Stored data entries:
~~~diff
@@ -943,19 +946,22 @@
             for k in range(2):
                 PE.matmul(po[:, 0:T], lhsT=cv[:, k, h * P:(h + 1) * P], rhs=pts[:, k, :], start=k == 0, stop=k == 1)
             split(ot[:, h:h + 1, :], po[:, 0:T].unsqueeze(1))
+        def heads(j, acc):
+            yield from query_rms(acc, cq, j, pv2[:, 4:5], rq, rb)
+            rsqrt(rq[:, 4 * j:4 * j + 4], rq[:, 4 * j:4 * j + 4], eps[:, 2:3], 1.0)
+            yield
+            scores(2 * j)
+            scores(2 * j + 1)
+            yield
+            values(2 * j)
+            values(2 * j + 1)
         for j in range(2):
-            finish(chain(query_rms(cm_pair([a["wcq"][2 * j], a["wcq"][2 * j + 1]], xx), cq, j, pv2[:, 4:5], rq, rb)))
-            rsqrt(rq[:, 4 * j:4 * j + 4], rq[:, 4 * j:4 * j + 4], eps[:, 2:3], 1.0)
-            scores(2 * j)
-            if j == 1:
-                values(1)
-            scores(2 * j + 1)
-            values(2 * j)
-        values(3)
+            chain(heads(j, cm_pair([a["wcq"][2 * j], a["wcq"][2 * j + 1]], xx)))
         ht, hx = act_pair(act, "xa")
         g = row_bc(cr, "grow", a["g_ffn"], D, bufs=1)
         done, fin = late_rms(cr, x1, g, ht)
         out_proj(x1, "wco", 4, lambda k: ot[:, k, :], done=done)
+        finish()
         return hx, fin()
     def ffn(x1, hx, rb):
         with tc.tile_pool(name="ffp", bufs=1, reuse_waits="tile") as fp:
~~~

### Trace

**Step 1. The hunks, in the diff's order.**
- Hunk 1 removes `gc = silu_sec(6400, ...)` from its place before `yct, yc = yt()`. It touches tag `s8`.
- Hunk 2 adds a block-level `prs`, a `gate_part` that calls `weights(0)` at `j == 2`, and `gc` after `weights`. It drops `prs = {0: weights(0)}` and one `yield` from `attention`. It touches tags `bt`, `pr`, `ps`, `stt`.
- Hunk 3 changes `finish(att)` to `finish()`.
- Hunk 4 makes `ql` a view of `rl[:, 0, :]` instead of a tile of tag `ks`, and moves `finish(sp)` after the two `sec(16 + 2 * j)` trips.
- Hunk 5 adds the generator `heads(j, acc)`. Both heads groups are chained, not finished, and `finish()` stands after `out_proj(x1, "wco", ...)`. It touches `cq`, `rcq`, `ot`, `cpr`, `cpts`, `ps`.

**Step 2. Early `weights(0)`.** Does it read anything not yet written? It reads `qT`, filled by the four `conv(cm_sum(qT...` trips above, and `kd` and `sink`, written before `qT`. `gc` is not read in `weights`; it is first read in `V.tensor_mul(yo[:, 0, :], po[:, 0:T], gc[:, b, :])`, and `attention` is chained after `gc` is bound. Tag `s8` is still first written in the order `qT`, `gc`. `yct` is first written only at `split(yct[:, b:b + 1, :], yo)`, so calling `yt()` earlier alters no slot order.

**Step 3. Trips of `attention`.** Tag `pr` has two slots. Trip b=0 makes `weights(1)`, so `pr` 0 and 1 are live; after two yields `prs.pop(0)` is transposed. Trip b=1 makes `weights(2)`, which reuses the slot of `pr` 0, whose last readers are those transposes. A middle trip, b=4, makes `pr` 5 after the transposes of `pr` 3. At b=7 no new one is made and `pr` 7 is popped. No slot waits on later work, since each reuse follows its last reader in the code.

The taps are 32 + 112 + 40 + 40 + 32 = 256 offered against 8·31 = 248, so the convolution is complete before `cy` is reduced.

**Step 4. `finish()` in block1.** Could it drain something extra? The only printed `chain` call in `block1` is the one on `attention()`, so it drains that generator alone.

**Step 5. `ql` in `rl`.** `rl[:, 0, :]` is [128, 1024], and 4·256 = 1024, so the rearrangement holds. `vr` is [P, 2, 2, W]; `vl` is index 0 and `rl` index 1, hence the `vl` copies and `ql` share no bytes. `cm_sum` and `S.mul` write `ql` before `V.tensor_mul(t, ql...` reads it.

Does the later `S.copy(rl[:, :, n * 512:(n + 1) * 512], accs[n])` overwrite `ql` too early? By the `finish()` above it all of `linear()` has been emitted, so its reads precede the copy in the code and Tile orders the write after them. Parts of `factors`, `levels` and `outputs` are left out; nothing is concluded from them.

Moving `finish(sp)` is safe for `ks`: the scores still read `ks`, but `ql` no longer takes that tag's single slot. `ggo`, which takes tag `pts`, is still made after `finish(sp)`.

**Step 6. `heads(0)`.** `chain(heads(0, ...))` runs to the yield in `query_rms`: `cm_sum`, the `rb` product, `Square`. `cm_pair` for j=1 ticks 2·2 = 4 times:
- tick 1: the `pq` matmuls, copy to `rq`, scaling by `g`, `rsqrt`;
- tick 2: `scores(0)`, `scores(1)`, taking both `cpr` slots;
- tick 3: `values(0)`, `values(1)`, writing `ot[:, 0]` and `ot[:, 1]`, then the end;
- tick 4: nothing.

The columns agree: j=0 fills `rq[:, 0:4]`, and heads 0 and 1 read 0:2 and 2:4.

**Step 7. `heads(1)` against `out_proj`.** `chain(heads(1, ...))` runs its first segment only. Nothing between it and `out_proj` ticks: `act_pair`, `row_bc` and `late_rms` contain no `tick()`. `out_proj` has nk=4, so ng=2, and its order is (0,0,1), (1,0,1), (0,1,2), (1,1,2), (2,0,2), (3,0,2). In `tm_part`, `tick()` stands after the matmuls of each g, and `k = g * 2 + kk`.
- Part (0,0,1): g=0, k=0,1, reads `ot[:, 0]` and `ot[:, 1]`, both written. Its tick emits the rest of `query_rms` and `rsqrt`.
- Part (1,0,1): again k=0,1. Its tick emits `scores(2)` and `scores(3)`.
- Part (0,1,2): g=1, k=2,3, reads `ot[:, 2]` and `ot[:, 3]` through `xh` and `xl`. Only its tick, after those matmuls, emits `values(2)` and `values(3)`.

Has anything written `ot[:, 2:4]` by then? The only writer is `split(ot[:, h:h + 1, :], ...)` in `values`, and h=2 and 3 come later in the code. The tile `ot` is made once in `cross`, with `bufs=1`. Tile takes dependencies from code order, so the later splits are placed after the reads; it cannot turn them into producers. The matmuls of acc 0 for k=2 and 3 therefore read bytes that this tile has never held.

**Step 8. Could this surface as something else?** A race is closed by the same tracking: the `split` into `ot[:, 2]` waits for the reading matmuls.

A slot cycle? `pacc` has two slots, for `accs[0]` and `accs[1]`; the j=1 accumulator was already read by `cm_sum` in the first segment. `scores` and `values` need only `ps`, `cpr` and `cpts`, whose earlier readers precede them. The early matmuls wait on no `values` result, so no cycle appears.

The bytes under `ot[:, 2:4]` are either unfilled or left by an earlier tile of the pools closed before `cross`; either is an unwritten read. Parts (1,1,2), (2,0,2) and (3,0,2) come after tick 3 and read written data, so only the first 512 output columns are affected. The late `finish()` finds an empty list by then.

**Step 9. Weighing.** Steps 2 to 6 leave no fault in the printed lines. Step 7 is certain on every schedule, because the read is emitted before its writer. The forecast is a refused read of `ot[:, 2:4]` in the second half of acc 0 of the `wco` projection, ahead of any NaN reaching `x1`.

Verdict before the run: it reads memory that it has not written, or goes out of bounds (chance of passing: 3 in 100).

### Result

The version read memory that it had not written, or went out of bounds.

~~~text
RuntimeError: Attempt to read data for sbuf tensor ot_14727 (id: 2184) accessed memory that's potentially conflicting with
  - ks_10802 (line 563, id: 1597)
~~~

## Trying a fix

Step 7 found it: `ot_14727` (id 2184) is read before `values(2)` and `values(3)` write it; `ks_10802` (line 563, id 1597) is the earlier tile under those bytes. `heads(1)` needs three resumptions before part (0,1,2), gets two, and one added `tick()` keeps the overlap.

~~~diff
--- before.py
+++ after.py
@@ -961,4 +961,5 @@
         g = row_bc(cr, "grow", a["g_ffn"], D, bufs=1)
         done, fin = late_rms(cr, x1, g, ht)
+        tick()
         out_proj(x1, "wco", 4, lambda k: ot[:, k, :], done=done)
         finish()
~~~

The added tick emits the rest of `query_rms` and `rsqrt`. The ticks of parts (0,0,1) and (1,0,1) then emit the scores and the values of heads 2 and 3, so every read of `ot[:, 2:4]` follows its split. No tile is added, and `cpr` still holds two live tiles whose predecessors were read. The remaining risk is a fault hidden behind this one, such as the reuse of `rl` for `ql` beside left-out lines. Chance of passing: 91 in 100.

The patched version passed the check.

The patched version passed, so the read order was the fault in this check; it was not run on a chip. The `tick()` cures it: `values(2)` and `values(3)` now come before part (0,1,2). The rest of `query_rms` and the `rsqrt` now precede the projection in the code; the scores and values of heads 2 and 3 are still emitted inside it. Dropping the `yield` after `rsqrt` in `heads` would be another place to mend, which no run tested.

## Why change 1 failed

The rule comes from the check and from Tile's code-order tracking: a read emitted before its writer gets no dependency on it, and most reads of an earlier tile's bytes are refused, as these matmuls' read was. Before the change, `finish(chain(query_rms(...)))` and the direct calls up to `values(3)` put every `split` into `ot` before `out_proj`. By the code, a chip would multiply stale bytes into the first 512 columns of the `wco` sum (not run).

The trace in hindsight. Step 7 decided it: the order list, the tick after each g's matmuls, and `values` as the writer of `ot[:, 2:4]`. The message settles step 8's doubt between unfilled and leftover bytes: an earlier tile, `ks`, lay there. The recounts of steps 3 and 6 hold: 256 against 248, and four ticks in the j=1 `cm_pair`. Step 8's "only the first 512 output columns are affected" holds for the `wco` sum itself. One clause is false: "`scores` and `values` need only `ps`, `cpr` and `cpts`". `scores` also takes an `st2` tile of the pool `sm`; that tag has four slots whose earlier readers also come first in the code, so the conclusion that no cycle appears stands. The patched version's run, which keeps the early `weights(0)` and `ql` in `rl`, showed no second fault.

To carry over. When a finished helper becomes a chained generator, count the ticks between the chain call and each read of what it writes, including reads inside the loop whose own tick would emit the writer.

▸ Work instruction:
For this exercise, repeat exactly the lines of the data above from the one with "then the end;" down to the one with "The columns agree: j=0", both end lines included.

▸ Solution to this problem:
- tick 3: `values(0)`, `values(1)`, writing `ot[:, 0]` and `ot[:, 1]`, then the end;
- tick 4: nothing.

The columns agree: j=0 fills `rq[:, 0:4]`, and heads 0 and 1 read 0:2 and 2:4.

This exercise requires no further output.